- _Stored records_
= = = =
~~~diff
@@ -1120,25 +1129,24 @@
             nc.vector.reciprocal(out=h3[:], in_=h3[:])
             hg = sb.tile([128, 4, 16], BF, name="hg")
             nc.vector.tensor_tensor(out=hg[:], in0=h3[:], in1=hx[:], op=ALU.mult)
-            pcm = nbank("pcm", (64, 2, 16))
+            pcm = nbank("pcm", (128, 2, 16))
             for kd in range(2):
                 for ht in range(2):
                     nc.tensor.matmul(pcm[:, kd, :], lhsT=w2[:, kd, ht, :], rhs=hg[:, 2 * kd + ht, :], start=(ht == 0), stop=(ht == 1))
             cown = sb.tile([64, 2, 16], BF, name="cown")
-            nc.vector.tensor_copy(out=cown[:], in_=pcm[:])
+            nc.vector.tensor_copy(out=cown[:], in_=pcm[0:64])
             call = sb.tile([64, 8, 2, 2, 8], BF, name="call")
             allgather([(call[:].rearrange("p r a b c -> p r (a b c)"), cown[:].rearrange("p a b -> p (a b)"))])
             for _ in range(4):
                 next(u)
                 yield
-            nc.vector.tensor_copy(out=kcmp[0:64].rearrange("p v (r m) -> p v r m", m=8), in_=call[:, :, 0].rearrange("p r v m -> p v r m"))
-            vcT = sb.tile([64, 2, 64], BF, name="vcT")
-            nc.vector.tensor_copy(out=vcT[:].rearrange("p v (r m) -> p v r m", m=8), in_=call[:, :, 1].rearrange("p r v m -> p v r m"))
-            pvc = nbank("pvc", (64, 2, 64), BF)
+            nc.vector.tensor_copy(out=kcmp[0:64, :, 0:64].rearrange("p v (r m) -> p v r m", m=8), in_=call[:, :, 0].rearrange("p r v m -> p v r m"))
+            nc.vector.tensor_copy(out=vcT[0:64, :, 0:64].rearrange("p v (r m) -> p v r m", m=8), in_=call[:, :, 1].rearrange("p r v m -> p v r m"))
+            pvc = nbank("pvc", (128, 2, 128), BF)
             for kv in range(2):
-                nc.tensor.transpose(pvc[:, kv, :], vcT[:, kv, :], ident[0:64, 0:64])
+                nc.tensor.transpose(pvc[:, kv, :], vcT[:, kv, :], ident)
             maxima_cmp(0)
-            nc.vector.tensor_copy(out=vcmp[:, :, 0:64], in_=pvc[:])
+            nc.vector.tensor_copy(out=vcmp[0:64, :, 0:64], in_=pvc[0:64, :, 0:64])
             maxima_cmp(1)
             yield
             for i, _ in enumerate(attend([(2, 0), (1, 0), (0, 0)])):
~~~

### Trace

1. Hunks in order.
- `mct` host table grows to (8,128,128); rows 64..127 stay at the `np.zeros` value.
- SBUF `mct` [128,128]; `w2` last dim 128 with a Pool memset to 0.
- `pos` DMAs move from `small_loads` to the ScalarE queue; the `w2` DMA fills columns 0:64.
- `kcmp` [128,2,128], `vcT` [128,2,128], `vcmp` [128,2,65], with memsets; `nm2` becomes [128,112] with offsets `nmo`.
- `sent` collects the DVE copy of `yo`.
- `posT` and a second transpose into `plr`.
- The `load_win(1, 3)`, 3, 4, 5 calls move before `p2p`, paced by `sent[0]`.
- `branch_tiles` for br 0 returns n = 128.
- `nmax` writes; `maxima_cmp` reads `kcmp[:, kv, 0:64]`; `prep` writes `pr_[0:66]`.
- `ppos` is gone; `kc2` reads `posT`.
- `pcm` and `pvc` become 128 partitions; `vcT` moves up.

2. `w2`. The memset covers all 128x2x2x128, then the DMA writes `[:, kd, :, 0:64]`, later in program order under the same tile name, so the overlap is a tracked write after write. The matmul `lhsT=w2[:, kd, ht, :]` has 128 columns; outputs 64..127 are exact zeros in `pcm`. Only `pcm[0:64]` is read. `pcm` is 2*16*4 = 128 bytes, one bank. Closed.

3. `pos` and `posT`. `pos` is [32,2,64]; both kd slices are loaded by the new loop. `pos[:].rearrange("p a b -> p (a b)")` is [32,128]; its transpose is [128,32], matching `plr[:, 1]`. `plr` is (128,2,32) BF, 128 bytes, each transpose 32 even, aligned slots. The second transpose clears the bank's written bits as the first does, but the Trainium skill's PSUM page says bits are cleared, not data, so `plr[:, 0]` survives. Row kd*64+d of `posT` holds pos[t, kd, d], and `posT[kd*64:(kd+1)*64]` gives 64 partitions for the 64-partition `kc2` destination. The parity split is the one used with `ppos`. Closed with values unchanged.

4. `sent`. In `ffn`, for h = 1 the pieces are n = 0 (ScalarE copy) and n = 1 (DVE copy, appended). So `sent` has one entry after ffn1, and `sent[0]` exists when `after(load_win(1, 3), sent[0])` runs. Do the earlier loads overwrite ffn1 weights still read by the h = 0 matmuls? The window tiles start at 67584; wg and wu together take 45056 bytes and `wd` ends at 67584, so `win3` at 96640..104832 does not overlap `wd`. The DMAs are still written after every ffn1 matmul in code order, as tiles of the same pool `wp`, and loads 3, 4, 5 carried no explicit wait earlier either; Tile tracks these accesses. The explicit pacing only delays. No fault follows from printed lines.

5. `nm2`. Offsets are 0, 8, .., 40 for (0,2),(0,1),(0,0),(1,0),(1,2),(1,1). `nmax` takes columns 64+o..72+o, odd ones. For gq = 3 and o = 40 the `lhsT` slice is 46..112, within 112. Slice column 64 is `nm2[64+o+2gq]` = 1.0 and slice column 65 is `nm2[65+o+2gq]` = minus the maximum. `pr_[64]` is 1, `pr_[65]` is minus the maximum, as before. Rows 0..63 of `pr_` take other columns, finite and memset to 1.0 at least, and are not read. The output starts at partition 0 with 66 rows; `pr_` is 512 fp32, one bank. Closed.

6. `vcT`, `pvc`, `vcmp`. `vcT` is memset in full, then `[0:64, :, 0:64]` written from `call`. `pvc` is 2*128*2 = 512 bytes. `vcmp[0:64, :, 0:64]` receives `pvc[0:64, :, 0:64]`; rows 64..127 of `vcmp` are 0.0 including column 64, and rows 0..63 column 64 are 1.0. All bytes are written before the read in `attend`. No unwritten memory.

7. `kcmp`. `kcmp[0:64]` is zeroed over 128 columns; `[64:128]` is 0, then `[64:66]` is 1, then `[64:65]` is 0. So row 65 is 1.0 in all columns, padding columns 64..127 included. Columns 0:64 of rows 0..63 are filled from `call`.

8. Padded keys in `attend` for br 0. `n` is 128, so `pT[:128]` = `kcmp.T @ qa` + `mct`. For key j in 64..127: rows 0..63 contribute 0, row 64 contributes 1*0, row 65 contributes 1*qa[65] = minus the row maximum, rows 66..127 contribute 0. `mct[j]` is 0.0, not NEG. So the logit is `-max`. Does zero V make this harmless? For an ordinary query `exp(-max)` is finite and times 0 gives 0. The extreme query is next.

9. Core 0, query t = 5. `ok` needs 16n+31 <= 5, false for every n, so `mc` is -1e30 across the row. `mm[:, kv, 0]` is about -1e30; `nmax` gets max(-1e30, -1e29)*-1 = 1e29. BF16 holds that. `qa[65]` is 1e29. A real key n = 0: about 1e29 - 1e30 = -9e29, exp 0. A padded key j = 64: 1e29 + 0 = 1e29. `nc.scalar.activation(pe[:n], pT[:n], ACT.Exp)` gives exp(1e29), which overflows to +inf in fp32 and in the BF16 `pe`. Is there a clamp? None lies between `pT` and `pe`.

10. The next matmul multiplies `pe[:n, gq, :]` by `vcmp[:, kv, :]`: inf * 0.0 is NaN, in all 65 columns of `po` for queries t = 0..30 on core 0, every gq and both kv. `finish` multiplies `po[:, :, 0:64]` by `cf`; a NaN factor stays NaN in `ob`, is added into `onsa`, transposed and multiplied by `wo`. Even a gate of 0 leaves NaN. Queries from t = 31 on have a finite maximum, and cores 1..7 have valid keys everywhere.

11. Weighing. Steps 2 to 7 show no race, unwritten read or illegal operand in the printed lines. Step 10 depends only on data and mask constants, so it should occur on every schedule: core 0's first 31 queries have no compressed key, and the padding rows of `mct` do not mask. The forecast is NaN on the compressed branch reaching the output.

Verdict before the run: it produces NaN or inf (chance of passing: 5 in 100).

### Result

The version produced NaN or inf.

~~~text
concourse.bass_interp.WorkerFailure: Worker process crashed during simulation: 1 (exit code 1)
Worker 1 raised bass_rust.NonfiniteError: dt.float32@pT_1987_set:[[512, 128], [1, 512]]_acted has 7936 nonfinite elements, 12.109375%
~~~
= = = =
- _TASK GOAL_
Return a copy of each line in the entries that carries the string "same".

- _TASK ANSWER_
2. `w2`. The memset covers all 128x2x2x128, then the DMA writes `[:, kd, :, 0:64]`, later in program order under the same tile name, so the overlap is a tracked write after write. The matmul `lhsT=w2[:, kd, ht, :]` has 128 columns; outputs 64..127 are exact zeros in `pcm`. Only `pcm[0:64]` is read. `pcm` is 2*16*4 = 128 bytes, one bank. Closed.
4. `sent`. In `ffn`, for h = 1 the pieces are n = 0 (ScalarE copy) and n = 1 (DVE copy, appended). So `sent` has one entry after ffn1, and `sent[0]` exists when `after(load_win(1, 3), sent[0])` runs. Do the earlier loads overwrite ffn1 weights still read by the h = 0 matmuls? The window tiles start at 67584; wg and wu together take 45056 bytes and `wd` ends at 67584, so `win3` at 96640..104832 does not overlap `wd`. The DMAs are still written after every ffn1 matmul in code order, as tiles of the same pool `wp`, and loads 3, 4, 5 carried no explicit wait earlier either; Tile tracks these accesses. The explicit pacing only delays. No fault follows from printed lines.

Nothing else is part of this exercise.